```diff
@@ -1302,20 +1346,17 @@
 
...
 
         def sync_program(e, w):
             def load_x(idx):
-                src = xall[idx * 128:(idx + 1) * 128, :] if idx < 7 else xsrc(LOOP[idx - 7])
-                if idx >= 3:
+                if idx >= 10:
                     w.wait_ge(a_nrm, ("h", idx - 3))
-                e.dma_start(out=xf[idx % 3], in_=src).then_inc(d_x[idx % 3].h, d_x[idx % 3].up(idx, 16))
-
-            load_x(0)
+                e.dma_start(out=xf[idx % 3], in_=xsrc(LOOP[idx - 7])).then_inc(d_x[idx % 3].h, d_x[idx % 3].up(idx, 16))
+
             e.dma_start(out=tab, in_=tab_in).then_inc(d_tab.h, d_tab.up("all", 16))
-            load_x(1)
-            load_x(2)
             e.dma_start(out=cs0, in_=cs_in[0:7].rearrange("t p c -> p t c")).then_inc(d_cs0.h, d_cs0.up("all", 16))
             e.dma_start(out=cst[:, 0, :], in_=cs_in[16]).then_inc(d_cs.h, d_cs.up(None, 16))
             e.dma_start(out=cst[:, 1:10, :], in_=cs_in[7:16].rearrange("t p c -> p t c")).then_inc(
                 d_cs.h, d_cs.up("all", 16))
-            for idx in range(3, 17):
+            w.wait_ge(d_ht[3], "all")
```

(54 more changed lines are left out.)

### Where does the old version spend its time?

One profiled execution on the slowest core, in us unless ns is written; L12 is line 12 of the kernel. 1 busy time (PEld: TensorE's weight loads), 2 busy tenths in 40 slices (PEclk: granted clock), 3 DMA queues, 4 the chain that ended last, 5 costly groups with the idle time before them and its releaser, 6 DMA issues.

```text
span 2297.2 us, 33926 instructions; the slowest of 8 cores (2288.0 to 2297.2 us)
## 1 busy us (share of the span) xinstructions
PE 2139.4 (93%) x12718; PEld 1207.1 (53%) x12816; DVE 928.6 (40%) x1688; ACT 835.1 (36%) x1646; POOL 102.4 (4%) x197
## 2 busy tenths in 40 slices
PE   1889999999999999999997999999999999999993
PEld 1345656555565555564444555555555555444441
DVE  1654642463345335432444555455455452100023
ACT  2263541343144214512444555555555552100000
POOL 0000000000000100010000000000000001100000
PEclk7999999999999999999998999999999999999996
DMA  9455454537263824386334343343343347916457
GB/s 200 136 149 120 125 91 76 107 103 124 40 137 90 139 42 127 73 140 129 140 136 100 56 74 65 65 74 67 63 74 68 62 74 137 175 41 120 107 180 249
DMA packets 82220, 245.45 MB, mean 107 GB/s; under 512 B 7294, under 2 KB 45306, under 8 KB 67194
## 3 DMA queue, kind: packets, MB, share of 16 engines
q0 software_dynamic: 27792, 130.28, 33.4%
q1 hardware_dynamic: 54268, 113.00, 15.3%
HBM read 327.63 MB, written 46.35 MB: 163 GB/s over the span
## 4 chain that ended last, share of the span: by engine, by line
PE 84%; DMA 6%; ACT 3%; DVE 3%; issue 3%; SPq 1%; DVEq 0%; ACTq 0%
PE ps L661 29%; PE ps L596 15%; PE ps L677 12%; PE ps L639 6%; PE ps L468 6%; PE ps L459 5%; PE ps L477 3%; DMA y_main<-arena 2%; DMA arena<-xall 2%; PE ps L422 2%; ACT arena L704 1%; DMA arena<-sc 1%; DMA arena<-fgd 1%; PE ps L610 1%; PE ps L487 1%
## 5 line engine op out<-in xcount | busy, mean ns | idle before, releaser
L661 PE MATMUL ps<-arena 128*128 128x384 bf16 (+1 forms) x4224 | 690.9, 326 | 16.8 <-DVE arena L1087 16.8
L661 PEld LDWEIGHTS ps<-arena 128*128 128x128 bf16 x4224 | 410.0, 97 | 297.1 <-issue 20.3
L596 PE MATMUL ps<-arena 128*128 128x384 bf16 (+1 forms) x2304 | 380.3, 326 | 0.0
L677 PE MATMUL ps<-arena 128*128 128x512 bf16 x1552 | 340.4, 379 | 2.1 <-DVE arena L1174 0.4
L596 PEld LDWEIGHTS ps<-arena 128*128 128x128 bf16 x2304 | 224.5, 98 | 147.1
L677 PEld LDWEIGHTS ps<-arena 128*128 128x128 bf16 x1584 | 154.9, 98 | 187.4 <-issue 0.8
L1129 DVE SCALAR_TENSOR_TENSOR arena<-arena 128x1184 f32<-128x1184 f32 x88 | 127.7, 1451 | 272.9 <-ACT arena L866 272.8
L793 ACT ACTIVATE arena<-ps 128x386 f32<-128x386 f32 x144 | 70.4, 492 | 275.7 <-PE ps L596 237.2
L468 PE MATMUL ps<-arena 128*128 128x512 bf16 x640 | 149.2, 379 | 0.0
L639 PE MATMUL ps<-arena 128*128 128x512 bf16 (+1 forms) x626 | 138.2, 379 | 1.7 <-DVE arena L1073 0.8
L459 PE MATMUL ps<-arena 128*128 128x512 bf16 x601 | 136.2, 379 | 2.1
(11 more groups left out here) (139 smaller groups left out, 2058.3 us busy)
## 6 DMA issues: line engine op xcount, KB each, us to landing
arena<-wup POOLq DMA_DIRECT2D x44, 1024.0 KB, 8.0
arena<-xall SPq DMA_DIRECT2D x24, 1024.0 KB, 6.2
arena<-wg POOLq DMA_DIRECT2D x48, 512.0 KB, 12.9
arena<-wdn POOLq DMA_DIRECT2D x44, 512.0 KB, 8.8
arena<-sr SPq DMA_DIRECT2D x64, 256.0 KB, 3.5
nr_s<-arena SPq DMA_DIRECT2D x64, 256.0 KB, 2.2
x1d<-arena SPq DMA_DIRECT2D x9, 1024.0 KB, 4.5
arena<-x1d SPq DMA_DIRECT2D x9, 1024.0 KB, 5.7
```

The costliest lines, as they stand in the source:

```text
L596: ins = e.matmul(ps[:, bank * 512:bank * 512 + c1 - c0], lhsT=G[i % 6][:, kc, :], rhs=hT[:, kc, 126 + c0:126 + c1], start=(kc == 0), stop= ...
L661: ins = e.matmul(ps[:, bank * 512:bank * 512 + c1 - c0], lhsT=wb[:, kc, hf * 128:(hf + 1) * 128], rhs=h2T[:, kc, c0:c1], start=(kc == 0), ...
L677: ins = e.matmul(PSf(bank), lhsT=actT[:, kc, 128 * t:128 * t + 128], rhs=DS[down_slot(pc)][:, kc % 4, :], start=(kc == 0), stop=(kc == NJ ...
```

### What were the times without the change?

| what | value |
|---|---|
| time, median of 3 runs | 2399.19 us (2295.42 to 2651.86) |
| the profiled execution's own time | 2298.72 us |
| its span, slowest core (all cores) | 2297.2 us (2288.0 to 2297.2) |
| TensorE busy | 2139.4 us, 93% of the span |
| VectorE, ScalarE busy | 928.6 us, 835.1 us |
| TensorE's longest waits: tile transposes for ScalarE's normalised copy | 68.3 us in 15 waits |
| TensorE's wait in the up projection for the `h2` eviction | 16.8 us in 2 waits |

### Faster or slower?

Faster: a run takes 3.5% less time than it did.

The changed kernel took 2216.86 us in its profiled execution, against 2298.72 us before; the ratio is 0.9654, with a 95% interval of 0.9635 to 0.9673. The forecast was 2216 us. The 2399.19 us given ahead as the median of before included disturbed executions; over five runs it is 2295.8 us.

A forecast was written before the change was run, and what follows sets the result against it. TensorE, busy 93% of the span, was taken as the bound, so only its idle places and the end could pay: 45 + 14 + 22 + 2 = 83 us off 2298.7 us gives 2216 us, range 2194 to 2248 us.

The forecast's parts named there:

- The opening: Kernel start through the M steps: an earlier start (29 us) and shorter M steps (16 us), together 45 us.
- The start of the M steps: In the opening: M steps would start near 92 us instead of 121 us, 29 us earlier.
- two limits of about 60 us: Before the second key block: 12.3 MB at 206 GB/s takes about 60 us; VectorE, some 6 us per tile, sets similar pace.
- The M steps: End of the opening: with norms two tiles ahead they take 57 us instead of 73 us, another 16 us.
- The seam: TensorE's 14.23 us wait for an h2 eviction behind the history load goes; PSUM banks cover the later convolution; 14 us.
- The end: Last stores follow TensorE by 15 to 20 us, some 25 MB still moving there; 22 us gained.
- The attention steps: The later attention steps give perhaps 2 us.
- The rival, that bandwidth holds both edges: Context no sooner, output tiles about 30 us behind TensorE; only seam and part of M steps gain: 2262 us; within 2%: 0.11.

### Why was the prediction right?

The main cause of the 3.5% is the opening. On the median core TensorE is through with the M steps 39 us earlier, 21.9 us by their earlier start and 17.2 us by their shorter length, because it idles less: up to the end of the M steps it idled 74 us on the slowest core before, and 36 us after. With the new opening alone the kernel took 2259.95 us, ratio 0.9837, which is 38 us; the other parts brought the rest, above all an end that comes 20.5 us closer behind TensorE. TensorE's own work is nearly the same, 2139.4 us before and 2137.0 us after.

**PROBLEM REQUIREMENTS:** Everything starting at the line containing "- The start" and ending at the line containing "- The M steps: End" in the records above should be repeated exactly, and only that.

**EXERCISE OUTPUT:**
- The start of the M steps: In the opening: M steps would start near 92 us instead of 121 us, 29 us earlier.
- two limits of about 60 us: Before the second key block: 12.3 MB at 206 GB/s takes about 60 us; VectorE, some 6 us per tile, sets similar pace.
- The M steps: End of the opening: with norms two tiles ahead they take 57 us instead of 73 us, another 16 us.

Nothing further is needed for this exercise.